Copy out, from the entries below, each line holding the string "normalise".

Stored records

--------

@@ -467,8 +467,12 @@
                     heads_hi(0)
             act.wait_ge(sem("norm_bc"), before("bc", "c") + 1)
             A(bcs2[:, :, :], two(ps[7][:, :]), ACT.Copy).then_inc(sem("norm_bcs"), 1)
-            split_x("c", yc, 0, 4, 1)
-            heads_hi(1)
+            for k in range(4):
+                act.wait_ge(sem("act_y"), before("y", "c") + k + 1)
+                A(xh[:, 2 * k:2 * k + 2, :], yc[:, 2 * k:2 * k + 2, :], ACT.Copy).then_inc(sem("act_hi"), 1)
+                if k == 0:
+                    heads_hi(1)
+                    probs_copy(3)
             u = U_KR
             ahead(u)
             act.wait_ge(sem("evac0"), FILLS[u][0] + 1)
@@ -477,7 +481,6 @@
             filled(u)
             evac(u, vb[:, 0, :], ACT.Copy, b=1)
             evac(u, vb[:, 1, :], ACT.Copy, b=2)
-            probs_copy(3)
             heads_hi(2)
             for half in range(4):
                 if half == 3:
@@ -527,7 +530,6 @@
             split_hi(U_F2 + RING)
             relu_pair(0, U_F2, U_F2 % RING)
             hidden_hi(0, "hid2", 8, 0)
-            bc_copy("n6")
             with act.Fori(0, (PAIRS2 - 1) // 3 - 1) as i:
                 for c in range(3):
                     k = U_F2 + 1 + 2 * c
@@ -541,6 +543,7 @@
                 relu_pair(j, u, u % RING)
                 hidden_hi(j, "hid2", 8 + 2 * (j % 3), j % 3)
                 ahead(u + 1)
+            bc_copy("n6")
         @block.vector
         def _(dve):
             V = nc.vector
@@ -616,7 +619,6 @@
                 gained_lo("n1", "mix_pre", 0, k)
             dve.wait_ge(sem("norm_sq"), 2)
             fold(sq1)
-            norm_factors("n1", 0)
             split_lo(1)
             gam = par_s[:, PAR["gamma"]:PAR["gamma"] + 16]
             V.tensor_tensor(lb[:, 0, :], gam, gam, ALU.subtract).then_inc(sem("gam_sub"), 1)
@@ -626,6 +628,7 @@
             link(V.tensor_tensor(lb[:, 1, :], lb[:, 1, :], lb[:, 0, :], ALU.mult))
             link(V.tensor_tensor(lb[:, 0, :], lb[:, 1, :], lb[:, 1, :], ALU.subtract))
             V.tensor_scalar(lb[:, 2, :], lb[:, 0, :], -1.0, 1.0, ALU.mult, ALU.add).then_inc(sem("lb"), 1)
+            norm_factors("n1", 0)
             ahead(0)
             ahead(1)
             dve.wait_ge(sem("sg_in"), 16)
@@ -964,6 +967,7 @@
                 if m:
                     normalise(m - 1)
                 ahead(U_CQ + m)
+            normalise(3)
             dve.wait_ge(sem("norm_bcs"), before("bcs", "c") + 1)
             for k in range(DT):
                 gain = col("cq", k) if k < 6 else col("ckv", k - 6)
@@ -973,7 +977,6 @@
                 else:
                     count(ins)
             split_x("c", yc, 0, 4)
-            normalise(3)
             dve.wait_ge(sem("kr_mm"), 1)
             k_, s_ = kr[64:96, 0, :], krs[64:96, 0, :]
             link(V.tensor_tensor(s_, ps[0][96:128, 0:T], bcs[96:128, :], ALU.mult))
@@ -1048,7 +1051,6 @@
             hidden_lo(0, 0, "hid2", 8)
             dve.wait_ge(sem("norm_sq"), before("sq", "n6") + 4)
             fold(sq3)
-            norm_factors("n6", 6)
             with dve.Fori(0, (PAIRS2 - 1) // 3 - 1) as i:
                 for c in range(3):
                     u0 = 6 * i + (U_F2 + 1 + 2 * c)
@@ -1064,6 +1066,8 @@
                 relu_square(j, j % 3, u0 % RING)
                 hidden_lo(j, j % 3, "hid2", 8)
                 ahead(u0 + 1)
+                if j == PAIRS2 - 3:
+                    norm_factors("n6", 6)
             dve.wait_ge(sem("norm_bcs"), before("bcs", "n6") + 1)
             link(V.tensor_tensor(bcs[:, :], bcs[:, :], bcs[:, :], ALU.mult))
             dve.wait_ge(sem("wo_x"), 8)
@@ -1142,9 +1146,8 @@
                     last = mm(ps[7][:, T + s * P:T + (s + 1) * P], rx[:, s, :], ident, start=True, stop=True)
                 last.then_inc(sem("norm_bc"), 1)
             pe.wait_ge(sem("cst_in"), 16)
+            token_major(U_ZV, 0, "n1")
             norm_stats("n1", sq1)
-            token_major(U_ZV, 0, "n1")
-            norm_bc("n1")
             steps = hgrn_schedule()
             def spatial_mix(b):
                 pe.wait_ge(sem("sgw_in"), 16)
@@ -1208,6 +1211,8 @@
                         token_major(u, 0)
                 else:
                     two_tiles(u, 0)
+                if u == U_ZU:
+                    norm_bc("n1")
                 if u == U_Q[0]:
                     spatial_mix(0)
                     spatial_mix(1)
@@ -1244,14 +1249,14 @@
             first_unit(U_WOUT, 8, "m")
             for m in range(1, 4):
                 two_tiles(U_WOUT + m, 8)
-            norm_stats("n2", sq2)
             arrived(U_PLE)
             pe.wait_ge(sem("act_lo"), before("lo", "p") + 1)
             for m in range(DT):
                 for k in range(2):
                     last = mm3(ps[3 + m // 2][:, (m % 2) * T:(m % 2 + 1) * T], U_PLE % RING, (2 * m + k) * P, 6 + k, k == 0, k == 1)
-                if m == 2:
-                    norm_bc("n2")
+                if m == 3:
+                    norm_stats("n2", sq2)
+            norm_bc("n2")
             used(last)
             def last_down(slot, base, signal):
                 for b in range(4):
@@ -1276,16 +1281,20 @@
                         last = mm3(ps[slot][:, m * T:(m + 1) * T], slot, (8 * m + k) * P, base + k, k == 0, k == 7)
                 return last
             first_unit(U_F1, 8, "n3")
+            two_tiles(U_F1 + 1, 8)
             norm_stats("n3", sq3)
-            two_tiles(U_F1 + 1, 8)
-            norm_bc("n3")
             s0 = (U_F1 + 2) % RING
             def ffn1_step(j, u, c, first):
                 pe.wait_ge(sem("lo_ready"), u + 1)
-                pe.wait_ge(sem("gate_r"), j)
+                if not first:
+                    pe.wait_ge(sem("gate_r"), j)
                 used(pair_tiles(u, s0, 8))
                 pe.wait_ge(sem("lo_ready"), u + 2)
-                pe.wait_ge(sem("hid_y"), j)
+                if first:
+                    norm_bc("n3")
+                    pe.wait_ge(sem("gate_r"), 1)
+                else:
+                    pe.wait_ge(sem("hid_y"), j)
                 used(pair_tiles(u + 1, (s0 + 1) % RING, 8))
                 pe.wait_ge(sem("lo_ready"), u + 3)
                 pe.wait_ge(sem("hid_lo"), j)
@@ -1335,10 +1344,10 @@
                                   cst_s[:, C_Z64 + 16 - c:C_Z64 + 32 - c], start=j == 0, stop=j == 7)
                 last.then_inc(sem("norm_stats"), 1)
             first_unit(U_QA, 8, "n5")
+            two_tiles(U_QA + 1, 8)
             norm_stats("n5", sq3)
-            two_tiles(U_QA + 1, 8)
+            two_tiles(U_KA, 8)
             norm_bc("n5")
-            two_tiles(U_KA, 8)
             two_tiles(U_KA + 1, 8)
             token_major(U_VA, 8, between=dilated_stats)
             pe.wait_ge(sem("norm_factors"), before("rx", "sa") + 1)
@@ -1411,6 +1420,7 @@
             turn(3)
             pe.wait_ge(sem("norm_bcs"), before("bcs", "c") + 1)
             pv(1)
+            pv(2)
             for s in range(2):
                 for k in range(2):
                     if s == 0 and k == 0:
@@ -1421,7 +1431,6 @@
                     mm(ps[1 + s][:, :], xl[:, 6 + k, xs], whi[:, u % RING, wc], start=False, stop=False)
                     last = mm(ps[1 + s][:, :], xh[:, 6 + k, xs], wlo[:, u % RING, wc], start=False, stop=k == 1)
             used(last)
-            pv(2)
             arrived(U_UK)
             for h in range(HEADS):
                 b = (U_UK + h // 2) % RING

--------

[Response for this exercise]
                     normalise(m - 1)
+            normalise(3)
-            normalise(3)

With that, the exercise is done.